Try it:
Locate the line that contains "o_half(3, 1, 0).then_inc(acc_psum, 1)" in the entries below, then repeat it and every following line through the line that contains "o_half(3, 1, 1)", exactly, and no others.

(Data for processing begins)

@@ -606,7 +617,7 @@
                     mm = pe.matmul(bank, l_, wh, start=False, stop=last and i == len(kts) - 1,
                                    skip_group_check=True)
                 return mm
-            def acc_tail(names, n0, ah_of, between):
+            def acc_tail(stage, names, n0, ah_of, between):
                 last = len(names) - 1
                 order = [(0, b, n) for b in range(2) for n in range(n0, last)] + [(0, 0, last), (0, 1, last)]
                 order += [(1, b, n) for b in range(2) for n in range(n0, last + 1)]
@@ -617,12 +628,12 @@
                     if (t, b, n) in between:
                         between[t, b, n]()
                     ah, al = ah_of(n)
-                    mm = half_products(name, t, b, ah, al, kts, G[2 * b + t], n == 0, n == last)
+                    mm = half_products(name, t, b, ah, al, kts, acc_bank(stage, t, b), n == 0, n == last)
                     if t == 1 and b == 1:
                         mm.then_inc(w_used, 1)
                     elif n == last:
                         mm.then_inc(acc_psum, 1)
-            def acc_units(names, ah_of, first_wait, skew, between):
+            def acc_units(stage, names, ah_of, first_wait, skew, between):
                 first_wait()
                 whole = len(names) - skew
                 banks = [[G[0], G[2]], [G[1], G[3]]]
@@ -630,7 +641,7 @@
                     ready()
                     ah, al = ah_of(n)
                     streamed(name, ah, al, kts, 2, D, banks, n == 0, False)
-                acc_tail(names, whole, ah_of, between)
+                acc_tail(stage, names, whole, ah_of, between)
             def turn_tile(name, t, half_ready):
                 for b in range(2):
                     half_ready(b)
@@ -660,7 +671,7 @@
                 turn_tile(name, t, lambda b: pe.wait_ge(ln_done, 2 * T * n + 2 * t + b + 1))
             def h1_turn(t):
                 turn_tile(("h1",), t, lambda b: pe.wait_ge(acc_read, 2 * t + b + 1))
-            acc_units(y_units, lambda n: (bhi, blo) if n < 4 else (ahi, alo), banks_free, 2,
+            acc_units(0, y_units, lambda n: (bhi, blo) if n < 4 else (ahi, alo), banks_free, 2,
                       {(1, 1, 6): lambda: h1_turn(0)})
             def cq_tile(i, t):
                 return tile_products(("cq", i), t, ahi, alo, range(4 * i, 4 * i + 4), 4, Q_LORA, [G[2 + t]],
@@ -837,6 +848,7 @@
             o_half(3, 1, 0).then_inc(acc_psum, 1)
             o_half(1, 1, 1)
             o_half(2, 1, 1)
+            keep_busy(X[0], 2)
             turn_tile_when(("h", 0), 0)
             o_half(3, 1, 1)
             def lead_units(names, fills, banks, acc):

(Data for processing ends)

Exercise answer:
             o_half(3, 1, 0).then_inc(acc_psum, 1)
             o_half(1, 1, 1)
             o_half(2, 1, 1)
+            keep_busy(X[0], 2)
             turn_tile_when(("h", 0), 0)
             o_half(3, 1, 1)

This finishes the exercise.